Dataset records
========

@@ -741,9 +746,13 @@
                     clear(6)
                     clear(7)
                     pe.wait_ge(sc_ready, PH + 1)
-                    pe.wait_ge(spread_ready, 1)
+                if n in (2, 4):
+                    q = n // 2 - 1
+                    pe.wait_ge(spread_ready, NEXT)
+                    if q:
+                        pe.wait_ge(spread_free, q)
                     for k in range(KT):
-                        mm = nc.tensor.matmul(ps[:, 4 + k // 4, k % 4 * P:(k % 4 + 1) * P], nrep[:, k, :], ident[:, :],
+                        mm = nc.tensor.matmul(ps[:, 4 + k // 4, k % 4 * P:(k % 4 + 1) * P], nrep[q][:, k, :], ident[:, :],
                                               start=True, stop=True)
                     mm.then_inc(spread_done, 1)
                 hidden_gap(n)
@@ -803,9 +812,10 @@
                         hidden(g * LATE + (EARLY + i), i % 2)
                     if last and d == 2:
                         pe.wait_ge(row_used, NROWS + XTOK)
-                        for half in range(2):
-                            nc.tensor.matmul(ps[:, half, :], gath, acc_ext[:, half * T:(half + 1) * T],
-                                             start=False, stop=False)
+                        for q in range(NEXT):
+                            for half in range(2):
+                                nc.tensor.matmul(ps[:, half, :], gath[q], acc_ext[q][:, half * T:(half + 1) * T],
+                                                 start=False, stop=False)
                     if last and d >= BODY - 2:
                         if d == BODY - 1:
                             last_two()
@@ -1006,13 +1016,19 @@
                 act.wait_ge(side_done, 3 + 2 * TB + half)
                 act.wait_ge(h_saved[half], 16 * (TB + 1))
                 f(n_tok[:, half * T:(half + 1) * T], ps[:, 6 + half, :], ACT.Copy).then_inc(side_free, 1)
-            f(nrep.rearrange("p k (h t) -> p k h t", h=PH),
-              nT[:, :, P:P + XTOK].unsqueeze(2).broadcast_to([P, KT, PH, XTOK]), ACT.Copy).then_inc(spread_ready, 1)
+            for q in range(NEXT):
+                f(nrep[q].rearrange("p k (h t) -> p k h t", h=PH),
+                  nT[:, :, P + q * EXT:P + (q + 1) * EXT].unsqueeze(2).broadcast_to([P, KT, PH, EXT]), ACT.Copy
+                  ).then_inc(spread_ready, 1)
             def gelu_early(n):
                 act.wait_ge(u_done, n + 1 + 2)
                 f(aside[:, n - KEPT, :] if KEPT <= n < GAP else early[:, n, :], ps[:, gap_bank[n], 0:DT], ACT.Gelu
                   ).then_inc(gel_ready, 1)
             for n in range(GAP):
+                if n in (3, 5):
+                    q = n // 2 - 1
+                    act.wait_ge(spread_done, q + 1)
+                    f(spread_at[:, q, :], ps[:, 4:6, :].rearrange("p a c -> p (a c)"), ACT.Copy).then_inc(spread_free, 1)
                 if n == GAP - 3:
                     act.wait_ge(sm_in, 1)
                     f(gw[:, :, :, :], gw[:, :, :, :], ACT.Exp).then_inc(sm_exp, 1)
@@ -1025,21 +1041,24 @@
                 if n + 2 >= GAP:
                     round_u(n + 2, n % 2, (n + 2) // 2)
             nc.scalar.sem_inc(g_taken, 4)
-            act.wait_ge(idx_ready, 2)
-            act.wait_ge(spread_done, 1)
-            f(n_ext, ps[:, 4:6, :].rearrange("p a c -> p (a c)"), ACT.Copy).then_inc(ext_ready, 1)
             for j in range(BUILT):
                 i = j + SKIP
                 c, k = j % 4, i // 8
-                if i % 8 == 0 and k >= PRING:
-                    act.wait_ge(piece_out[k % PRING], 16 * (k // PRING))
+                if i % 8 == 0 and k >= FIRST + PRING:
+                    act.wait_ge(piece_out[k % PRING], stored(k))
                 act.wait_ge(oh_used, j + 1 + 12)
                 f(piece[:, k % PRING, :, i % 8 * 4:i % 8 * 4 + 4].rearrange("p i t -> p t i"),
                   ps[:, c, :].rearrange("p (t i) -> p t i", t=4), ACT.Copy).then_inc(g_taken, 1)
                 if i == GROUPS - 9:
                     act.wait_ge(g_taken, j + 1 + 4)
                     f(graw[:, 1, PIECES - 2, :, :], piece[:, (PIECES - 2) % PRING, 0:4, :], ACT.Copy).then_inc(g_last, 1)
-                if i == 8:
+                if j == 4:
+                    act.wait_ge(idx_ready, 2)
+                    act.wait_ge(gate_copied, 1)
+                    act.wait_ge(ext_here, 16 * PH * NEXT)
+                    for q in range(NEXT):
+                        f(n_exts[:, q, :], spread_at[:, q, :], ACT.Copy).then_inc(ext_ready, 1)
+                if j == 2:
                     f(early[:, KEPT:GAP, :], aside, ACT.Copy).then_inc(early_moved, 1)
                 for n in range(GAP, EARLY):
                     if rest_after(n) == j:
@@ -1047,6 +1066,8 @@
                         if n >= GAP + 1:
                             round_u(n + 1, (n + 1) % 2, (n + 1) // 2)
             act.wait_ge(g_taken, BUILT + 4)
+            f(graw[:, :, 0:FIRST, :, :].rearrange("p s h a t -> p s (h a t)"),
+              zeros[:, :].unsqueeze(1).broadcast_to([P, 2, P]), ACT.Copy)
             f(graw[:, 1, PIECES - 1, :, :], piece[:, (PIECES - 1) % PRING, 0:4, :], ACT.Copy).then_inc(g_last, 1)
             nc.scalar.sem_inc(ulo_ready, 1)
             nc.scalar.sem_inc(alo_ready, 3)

========

Exercise:
Take the stretch of lines above from the one containing "XTOK]), ACT.Copy).then_inc(spread_ready, 1)" through the one containing "act.wait_ge(sm_in, 1)" and repeat it exactly, adding no other line.

Exercise result:
-              nT[:, :, P:P + XTOK].unsqueeze(2).broadcast_to([P, KT, PH, XTOK]), ACT.Copy).then_inc(spread_ready, 1)
+            for q in range(NEXT):
+                f(nrep[q].rearrange("p k (h t) -> p k h t", h=PH),
+                  nT[:, :, P + q * EXT:P + (q + 1) * EXT].unsqueeze(2).broadcast_to([P, KT, PH, EXT]), ACT.Copy
+                  ).then_inc(spread_ready, 1)
             def gelu_early(n):
                 act.wait_ge(u_done, n + 1 + 2)
                 f(aside[:, n - KEPT, :] if KEPT <= n < GAP else early[:, n, :], ps[:, gap_bank[n], 0:DT], ACT.Gelu
                   ).then_inc(gel_ready, 1)
             for n in range(GAP):
+                if n in (3, 5):
+                    q = n // 2 - 1
+                    act.wait_ge(spread_done, q + 1)
+                    f(spread_at[:, q, :], ps[:, 4:6, :].rearrange("p a c -> p (a c)"), ACT.Copy).then_inc(spread_free, 1)
                 if n == GAP - 3:
                     act.wait_ge(sm_in, 1)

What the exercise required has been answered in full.